Start of Working data
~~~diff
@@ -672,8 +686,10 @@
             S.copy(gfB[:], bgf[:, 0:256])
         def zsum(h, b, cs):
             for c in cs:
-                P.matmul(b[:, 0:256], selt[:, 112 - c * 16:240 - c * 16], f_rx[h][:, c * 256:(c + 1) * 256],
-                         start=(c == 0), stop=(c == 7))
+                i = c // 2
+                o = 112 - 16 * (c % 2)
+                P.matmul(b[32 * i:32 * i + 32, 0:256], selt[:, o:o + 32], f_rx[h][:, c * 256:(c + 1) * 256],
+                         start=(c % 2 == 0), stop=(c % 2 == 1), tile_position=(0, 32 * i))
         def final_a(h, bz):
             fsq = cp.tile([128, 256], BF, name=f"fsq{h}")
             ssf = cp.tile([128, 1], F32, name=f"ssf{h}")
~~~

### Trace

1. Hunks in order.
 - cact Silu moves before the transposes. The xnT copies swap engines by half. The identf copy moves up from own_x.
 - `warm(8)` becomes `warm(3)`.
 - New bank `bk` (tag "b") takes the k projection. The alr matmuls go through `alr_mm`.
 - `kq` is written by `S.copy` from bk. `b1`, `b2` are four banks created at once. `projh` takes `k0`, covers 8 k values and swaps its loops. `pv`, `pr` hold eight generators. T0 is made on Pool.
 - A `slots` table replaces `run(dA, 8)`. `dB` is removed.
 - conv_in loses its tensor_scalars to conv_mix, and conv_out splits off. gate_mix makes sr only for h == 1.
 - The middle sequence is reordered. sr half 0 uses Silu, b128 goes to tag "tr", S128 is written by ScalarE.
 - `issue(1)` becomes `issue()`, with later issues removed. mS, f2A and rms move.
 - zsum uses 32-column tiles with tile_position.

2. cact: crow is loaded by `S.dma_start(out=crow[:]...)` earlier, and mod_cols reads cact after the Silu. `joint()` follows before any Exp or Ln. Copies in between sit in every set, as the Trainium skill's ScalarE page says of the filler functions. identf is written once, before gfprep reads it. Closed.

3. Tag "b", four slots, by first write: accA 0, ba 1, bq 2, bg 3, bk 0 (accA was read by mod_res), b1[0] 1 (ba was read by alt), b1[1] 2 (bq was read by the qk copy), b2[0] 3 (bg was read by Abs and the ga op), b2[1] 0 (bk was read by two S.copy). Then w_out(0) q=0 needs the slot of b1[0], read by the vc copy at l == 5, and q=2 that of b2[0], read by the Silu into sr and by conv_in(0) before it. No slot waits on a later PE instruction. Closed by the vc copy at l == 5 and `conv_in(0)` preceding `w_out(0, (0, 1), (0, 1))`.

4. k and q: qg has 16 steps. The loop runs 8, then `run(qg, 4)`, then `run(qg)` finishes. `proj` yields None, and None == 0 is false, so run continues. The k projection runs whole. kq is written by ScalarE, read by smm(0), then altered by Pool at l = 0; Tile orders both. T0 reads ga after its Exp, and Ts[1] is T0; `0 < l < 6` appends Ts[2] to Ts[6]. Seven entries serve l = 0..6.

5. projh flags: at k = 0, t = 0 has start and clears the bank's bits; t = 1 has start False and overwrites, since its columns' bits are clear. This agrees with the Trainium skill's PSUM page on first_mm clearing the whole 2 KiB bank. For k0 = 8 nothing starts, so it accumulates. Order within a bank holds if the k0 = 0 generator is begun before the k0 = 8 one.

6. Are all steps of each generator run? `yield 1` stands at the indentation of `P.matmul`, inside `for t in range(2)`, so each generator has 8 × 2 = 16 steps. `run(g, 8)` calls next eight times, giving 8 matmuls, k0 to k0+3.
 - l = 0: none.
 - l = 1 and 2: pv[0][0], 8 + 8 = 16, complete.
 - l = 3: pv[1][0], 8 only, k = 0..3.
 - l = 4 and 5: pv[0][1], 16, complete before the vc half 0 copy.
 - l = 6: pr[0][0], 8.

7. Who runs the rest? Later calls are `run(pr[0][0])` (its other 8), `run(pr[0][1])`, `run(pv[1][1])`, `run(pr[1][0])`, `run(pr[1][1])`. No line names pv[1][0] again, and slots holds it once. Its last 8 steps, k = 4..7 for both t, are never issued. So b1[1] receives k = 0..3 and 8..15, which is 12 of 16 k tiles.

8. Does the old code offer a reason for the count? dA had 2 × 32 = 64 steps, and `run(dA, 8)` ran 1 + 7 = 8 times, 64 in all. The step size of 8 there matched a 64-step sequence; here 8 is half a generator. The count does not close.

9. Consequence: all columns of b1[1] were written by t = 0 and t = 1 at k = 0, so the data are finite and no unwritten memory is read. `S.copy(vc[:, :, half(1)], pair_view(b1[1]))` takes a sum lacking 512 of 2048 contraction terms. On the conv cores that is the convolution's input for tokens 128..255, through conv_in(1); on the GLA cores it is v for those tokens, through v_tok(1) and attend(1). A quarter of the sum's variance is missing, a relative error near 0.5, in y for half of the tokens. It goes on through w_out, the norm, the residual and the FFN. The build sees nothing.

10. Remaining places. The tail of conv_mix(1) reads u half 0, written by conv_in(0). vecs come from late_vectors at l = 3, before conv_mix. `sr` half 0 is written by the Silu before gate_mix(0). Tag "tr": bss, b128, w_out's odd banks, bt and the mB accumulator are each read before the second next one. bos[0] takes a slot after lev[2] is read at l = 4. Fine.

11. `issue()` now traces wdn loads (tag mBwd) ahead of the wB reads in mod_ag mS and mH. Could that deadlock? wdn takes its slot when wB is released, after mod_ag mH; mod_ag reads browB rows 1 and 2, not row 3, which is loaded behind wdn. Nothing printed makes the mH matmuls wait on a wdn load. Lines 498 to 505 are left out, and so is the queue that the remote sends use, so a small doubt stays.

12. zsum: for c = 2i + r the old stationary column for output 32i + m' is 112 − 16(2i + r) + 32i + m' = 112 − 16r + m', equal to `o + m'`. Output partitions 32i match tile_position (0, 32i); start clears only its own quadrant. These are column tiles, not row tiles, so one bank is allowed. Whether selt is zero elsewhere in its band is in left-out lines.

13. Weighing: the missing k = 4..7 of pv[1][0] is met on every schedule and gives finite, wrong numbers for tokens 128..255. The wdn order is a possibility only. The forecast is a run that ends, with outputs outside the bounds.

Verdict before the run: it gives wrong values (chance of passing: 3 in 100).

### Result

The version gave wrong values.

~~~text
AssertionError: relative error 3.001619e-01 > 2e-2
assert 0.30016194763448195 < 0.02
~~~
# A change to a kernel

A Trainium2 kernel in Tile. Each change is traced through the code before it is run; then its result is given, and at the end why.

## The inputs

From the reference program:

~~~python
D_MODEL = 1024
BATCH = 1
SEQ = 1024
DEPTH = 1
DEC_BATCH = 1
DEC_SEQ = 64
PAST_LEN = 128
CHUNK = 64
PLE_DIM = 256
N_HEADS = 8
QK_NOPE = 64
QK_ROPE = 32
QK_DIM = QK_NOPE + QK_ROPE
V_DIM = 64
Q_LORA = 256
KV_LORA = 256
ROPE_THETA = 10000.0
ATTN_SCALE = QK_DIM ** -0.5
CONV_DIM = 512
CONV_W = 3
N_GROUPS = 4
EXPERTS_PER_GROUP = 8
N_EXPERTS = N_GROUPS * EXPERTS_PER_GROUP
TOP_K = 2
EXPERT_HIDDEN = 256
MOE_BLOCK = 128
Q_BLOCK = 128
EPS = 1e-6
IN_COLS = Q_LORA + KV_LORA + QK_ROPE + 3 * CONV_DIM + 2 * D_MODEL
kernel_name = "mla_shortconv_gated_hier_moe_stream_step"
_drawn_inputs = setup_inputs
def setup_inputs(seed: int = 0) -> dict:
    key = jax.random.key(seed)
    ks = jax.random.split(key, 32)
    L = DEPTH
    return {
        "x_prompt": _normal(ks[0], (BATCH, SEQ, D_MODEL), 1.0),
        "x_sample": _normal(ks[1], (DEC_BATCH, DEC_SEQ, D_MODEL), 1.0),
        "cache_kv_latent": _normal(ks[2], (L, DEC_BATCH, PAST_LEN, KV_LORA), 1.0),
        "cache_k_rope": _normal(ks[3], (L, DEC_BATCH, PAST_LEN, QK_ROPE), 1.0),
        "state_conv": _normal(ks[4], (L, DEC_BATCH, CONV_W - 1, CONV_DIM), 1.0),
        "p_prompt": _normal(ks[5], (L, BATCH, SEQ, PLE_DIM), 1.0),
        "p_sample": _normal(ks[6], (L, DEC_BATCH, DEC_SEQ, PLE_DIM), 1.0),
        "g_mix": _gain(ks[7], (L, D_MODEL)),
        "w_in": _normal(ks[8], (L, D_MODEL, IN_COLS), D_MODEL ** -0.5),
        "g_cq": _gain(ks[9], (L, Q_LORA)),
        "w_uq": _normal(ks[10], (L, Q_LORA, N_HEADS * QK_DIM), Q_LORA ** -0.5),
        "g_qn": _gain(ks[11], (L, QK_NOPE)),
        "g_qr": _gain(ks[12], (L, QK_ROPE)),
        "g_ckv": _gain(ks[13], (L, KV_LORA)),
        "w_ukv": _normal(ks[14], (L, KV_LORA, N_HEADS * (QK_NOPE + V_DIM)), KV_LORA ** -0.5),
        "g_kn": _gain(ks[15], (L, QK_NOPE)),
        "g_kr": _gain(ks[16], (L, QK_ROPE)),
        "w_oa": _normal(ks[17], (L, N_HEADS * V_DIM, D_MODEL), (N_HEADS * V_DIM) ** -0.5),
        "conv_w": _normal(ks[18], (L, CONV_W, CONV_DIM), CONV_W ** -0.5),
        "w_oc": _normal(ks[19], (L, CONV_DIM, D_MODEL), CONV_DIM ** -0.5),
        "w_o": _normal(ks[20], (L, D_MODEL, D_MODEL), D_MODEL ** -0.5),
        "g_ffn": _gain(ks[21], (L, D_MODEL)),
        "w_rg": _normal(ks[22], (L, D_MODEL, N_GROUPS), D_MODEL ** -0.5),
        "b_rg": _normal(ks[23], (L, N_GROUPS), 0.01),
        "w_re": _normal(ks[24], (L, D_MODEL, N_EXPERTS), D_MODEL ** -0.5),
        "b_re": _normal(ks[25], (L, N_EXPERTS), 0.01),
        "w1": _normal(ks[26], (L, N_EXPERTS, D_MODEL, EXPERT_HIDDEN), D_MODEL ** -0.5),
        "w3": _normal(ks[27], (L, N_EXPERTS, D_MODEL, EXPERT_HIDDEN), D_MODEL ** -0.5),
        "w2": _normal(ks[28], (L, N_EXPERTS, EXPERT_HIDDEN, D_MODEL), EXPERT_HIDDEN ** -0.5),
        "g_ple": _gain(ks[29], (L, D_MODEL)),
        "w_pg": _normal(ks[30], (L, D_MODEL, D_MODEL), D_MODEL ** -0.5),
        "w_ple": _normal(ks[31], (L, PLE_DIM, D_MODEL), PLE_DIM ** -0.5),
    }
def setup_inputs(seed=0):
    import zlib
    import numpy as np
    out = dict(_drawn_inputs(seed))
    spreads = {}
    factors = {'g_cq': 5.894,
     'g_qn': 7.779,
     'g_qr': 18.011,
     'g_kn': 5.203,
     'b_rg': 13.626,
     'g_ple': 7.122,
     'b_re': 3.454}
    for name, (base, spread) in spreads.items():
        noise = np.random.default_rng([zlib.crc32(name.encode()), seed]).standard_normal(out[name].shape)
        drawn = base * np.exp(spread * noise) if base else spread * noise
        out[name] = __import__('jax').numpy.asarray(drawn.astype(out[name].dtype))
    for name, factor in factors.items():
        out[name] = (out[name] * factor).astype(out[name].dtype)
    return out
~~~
End of Working data
Work to be completed -> Every line above holding the string "becomes" should be listed.

Task response ->
 - `warm(8)` becomes `warm(3)`.
 - `issue(1)` becomes `issue()`, with later issues removed. mS, f2A and rms move.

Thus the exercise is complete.